For these records, count the lines containing the word "columns" and respond with the number alone.

Items from a data source.
=======

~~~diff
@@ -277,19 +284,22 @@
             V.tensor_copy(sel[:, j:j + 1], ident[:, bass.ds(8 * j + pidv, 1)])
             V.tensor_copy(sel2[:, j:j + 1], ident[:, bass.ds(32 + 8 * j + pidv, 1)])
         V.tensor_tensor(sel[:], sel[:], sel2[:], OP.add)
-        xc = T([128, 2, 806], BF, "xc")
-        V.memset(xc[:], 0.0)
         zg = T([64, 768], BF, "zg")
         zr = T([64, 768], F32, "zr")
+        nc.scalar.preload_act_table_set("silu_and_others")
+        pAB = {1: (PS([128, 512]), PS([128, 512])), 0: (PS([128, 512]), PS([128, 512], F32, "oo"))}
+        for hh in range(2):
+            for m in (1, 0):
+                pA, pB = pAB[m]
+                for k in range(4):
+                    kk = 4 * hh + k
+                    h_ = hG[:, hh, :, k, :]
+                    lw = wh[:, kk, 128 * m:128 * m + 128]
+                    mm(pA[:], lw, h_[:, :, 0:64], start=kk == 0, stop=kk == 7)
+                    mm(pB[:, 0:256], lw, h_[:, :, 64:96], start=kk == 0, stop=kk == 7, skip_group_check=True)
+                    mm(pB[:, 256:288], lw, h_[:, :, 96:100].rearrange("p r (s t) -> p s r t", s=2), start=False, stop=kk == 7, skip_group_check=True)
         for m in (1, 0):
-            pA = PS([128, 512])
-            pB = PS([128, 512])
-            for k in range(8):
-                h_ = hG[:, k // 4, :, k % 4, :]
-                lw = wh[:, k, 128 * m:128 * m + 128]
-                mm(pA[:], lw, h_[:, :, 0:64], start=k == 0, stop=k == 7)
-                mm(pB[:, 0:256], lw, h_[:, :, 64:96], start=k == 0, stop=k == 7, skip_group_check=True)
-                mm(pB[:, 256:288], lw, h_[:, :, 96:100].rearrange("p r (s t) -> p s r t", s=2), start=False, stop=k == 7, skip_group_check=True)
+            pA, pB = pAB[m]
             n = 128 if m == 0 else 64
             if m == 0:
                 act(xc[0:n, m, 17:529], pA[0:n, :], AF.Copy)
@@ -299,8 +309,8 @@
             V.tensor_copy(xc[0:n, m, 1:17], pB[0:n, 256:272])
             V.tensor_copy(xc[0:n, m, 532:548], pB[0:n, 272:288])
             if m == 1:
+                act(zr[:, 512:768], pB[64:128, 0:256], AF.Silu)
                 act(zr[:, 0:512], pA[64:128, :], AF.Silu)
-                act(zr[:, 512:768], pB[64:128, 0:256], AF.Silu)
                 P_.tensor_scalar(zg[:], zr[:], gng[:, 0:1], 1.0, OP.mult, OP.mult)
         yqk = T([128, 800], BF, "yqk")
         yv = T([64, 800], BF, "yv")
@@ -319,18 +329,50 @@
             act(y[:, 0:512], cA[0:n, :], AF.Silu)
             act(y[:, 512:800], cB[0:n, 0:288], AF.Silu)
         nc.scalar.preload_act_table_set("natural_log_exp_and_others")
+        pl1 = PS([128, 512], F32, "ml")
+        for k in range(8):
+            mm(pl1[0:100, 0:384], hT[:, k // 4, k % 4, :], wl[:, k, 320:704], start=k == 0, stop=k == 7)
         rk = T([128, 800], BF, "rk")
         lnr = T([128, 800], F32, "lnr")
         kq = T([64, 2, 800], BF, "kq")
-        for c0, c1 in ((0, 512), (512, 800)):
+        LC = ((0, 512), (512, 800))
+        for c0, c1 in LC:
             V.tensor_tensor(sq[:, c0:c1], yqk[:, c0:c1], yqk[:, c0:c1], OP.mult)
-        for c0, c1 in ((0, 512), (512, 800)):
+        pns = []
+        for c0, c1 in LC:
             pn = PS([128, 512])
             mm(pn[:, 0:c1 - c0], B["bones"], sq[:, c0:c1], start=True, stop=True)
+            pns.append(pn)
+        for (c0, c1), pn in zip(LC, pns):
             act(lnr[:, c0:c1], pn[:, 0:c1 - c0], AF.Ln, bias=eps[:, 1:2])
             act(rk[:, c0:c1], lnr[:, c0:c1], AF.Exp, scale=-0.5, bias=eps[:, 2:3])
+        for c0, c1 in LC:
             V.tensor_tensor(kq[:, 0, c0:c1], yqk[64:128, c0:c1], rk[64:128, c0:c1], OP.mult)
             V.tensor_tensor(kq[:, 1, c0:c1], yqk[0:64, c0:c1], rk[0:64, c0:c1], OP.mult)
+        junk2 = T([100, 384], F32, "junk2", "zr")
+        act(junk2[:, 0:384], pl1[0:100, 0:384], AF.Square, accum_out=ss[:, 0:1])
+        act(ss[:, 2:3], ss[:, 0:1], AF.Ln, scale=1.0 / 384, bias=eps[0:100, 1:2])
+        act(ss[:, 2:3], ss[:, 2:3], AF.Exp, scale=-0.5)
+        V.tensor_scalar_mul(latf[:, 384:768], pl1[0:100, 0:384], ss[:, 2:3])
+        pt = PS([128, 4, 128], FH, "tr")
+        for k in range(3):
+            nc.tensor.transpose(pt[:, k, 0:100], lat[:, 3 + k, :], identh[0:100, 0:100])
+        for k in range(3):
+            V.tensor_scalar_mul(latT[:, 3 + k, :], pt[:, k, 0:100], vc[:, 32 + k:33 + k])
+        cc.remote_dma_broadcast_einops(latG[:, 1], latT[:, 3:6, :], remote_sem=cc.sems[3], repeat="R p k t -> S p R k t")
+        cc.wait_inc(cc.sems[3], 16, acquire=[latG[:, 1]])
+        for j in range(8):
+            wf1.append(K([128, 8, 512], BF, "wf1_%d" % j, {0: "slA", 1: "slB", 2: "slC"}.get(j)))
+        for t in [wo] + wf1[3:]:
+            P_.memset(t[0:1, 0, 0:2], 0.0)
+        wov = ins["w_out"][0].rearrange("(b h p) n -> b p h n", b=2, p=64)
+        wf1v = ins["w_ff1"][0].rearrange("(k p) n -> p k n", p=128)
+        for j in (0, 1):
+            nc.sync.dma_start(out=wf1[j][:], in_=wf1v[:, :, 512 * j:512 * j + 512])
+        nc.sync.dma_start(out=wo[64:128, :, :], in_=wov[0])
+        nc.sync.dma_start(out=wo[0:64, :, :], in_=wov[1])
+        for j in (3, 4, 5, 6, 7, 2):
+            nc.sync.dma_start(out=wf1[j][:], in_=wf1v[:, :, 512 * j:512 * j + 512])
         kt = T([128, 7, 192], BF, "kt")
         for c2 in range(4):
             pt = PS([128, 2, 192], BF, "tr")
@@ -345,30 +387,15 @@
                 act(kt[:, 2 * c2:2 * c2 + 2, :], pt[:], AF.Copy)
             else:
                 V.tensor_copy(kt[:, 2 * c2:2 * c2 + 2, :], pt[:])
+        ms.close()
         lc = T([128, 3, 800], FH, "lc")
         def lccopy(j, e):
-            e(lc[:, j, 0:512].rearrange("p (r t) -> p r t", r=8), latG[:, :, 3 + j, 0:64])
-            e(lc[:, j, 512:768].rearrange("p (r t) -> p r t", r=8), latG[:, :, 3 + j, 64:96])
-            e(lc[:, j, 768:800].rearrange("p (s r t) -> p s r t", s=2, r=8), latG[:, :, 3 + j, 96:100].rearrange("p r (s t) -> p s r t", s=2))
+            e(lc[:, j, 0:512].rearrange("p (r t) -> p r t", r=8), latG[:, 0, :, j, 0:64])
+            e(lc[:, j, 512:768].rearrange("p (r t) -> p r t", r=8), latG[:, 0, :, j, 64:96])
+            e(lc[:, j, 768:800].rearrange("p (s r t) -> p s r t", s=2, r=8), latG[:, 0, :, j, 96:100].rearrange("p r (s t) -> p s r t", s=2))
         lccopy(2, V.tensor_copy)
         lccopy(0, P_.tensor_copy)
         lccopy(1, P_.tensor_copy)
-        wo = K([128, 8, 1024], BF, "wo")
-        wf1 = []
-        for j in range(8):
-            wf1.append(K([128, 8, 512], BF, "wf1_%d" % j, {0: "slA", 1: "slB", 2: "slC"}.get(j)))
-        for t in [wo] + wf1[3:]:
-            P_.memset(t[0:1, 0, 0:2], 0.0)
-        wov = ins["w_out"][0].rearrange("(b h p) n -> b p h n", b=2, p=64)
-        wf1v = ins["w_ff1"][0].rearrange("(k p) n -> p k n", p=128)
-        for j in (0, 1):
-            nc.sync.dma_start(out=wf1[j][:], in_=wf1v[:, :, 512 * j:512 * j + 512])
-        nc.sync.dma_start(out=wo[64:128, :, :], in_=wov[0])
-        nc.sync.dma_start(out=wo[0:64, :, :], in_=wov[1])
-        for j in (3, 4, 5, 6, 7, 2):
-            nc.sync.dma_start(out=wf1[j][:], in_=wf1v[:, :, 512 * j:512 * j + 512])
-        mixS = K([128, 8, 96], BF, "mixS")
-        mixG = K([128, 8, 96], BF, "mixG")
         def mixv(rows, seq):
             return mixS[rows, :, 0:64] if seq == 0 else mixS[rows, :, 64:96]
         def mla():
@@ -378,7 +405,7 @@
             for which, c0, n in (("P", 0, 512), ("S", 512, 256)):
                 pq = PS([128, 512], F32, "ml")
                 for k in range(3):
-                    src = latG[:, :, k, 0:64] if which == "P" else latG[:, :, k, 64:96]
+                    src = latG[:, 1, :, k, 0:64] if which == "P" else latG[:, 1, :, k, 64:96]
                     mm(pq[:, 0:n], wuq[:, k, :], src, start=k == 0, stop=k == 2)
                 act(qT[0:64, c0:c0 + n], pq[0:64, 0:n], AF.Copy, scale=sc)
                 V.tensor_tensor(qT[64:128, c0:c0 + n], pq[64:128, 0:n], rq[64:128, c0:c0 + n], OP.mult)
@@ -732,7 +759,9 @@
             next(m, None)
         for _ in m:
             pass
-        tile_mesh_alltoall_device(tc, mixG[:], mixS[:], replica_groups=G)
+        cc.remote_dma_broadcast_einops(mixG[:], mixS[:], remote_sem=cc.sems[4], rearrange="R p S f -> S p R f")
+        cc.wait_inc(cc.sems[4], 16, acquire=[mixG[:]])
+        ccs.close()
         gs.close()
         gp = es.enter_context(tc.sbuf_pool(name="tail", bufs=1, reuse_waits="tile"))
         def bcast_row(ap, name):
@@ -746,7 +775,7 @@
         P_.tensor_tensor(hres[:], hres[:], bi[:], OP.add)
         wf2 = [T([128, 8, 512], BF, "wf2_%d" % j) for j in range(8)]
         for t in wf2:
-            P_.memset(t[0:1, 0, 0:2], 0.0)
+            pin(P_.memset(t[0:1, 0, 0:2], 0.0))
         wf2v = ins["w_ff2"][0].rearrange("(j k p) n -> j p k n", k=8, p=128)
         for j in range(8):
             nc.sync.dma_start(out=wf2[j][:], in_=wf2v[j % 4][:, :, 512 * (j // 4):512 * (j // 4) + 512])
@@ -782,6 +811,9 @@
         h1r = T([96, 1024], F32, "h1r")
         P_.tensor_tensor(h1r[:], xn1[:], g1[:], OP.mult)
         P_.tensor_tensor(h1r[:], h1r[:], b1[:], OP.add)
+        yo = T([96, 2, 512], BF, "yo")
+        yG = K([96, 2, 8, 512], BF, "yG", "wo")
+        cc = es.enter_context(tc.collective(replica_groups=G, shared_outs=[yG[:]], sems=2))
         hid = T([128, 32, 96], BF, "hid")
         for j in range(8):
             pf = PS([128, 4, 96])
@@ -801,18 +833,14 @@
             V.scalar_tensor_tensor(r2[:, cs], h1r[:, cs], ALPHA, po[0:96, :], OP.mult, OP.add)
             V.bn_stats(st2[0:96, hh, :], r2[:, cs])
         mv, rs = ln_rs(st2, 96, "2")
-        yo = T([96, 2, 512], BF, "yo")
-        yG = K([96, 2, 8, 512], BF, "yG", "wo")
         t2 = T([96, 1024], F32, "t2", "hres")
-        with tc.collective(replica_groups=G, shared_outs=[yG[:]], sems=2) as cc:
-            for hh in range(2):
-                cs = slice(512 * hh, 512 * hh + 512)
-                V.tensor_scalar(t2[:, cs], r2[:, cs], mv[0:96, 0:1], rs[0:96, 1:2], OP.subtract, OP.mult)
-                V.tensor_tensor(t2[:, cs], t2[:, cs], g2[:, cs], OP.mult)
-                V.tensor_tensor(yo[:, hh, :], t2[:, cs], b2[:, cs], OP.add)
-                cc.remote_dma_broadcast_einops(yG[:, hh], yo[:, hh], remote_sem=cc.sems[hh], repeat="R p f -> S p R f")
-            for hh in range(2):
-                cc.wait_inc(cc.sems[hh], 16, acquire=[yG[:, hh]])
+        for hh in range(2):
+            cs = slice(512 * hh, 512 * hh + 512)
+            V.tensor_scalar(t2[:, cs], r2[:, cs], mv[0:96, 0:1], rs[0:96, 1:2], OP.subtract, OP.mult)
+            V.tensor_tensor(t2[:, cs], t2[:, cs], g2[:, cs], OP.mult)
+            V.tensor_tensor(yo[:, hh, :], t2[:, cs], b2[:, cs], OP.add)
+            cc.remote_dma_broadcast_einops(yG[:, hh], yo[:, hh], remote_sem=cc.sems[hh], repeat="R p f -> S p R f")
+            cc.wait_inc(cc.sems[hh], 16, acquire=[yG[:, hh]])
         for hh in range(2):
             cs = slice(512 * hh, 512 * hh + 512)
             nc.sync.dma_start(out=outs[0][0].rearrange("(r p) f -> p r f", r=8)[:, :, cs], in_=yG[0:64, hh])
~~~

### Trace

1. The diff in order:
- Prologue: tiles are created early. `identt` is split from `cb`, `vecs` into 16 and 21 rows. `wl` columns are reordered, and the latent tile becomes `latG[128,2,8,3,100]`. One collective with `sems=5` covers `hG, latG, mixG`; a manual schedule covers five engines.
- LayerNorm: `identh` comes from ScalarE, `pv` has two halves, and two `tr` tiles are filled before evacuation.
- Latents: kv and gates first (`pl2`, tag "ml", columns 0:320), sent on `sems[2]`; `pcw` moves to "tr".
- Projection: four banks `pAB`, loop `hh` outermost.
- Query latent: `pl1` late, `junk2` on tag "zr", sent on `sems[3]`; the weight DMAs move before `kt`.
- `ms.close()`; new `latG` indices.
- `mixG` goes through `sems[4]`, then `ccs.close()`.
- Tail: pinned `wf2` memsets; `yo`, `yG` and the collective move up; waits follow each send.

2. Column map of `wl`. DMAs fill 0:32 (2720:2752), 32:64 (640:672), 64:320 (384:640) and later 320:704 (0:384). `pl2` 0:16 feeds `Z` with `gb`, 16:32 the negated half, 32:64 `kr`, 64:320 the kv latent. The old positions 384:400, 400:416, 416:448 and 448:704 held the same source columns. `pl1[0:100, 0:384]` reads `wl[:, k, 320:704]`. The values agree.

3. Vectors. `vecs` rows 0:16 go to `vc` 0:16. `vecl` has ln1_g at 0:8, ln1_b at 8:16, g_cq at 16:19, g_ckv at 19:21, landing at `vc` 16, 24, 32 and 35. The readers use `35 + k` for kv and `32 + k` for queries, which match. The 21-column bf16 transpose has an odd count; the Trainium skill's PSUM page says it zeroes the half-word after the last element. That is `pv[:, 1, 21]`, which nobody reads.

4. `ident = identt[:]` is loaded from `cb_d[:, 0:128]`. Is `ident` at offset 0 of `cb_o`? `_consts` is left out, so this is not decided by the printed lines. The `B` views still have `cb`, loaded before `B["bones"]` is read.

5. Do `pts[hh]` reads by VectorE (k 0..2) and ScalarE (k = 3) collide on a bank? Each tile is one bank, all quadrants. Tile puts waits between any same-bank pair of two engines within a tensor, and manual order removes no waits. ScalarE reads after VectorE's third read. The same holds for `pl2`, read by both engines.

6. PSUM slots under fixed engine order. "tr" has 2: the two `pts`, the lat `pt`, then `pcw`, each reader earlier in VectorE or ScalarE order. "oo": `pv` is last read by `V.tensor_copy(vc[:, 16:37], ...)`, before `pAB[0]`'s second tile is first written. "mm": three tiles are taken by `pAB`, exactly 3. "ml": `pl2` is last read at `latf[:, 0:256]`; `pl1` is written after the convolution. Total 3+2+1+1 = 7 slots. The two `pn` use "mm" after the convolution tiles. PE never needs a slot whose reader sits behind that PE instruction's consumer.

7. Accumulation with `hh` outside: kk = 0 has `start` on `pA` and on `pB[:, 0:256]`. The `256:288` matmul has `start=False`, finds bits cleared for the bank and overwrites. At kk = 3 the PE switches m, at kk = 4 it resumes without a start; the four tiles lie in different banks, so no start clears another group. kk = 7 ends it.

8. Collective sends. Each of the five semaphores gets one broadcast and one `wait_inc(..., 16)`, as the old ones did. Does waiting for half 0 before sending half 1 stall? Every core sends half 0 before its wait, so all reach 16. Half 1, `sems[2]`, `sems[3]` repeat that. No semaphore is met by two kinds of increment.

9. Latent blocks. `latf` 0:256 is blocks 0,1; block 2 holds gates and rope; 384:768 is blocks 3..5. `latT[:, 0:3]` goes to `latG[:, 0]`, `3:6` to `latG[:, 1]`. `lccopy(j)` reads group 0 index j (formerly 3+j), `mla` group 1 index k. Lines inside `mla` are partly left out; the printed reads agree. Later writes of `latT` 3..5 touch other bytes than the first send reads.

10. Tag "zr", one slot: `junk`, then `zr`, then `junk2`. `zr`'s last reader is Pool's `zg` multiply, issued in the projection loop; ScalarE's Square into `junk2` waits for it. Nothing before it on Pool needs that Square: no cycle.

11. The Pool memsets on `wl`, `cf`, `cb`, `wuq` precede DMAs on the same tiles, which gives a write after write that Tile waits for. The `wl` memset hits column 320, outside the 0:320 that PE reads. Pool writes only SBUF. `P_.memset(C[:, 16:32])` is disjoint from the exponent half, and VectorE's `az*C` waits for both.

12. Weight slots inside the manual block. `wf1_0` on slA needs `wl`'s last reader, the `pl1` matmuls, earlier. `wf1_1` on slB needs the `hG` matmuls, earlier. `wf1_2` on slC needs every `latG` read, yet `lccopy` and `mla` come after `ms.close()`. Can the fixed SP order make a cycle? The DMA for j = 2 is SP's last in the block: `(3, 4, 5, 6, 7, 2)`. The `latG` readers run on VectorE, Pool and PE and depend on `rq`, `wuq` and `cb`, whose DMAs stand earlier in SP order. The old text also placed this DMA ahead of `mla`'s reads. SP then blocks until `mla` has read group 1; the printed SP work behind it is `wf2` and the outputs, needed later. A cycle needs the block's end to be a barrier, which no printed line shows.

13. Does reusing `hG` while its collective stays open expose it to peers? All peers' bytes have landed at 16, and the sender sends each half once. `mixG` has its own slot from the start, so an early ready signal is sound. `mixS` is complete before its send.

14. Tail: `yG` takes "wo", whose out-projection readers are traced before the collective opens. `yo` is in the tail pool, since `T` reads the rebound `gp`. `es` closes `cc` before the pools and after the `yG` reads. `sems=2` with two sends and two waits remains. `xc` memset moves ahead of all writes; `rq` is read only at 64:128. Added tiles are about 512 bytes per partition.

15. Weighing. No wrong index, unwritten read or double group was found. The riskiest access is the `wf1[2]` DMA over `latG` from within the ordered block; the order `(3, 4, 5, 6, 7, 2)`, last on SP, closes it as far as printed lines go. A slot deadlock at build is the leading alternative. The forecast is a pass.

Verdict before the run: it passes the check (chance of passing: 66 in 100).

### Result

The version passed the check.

=======

SOLUTION BELOW. 3